◆ Exercise instructions
Exact copies are required of the lines from the line containing "Prior Instruction I-489" through the final line of the listing, both included, and of no other lines.

◆ Records provided

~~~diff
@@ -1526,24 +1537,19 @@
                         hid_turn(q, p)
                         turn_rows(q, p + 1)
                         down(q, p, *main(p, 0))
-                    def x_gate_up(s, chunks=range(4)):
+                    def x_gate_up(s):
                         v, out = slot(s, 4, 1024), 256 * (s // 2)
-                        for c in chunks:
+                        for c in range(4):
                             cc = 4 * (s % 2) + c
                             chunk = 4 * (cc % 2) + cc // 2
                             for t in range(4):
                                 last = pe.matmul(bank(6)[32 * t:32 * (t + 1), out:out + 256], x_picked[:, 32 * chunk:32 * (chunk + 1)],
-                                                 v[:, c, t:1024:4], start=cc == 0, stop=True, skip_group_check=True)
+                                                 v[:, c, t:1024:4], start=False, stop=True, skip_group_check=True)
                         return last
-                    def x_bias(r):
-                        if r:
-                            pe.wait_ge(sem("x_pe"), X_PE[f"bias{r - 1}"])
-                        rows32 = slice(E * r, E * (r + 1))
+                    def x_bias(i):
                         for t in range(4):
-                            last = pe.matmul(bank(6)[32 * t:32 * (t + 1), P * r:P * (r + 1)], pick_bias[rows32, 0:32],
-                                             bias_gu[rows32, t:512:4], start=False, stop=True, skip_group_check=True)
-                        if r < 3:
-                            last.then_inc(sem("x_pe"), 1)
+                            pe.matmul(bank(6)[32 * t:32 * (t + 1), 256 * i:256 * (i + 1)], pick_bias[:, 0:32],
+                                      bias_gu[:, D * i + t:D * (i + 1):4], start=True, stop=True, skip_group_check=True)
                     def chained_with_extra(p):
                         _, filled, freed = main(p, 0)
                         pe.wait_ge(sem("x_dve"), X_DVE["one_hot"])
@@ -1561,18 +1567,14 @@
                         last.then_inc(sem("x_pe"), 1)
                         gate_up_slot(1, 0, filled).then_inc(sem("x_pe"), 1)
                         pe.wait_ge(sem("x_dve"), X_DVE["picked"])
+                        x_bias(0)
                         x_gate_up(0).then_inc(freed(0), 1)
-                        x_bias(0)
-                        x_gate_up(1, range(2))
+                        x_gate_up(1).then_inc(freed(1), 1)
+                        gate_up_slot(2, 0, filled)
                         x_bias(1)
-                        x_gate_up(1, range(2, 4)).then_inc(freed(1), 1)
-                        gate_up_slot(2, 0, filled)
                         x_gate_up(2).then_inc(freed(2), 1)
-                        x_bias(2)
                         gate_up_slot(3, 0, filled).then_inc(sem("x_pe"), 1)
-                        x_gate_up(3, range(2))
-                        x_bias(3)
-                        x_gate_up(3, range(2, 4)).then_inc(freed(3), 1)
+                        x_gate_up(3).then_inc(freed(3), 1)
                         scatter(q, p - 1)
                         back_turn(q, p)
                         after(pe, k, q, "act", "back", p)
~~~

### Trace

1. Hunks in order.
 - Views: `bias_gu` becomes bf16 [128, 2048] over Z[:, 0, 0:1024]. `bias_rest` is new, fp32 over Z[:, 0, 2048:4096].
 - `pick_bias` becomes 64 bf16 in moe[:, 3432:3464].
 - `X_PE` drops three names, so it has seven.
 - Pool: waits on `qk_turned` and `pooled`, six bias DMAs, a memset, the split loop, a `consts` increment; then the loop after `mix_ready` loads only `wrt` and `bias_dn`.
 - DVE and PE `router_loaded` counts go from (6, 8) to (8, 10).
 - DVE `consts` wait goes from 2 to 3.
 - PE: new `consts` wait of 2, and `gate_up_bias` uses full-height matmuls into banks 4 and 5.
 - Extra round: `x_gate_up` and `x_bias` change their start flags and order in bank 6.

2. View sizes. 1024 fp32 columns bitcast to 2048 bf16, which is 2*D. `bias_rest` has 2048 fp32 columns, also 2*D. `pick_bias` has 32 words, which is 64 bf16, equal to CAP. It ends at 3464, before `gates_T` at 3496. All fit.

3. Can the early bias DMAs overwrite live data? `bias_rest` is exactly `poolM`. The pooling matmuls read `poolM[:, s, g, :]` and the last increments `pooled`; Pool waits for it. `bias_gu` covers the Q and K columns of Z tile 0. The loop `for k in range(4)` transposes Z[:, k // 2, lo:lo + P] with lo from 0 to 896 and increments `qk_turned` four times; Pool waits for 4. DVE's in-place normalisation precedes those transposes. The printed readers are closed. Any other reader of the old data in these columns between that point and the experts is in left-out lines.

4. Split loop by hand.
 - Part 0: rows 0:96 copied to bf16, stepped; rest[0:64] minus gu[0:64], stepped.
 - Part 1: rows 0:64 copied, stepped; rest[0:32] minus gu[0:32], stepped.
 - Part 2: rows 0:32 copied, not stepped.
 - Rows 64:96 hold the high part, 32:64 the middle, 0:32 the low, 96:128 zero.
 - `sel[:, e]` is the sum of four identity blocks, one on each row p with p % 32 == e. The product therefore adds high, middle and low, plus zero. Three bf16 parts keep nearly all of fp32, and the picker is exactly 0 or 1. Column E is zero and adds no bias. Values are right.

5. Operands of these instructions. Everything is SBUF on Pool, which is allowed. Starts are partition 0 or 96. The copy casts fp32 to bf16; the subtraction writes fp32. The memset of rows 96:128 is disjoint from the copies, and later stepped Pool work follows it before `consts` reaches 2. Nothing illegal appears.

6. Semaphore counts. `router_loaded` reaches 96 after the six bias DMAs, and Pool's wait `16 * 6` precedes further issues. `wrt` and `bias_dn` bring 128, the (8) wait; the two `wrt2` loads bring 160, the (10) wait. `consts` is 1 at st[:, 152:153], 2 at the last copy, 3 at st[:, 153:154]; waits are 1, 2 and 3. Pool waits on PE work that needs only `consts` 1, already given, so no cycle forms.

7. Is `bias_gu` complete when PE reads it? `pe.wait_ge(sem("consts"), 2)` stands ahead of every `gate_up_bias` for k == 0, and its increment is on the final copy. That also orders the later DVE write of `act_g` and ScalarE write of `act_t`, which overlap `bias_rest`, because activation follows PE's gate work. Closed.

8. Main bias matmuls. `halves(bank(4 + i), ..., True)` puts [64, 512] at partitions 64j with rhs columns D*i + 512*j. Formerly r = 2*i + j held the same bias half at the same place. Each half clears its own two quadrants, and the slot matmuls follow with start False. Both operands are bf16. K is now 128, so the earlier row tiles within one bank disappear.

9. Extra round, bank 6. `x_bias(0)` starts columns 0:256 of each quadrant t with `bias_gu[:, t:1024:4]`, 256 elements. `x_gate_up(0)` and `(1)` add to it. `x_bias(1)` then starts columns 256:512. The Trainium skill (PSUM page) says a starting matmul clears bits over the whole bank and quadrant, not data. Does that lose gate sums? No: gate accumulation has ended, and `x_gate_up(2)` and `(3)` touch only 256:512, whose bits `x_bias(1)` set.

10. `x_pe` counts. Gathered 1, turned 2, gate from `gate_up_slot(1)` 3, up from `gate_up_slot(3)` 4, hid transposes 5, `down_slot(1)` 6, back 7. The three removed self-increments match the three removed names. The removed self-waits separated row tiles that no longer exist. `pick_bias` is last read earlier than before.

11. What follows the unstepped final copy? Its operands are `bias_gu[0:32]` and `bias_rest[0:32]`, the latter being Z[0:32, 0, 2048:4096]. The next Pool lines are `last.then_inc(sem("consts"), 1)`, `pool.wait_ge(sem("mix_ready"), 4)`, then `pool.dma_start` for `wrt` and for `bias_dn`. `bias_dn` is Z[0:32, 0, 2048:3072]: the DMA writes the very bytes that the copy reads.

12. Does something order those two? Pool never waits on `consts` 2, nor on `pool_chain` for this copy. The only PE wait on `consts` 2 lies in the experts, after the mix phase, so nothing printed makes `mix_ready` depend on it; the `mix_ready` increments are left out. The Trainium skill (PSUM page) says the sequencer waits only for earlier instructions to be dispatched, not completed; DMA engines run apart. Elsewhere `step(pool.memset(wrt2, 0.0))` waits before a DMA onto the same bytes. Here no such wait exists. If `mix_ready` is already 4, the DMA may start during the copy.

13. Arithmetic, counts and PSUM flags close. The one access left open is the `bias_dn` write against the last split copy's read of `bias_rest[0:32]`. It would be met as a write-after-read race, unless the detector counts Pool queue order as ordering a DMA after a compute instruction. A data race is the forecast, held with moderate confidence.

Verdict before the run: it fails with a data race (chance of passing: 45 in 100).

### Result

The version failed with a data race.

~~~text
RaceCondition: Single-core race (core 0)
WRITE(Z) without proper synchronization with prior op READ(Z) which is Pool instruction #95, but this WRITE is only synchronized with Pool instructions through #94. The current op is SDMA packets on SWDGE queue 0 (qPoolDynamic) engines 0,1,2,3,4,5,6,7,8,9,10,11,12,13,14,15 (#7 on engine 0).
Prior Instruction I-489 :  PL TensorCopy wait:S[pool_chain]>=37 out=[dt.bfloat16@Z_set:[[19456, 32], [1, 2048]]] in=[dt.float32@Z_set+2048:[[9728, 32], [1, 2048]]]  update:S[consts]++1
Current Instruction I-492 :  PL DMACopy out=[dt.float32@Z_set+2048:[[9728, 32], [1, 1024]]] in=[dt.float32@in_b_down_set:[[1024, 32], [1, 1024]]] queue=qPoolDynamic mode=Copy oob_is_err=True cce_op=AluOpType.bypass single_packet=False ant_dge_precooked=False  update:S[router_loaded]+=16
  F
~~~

◆ Task answer
Prior Instruction I-489 :  PL TensorCopy wait:S[pool_chain]>=37 out=[dt.bfloat16@Z_set:[[19456, 32], [1, 2048]]] in=[dt.float32@Z_set+2048:[[9728, 32], [1, 2048]]]  update:S[consts]++1
Current Instruction I-492 :  PL DMACopy out=[dt.float32@Z_set+2048:[[9728, 32], [1, 1024]]] in=[dt.float32@in_b_down_set:[[1024, 32], [1, 1024]]] queue=qPoolDynamic mode=Copy oob_is_err=True cce_op=AluOpType.bypass single_packet=False ant_dge_precooked=False  update:S[router_loaded]+=16
  F
~~~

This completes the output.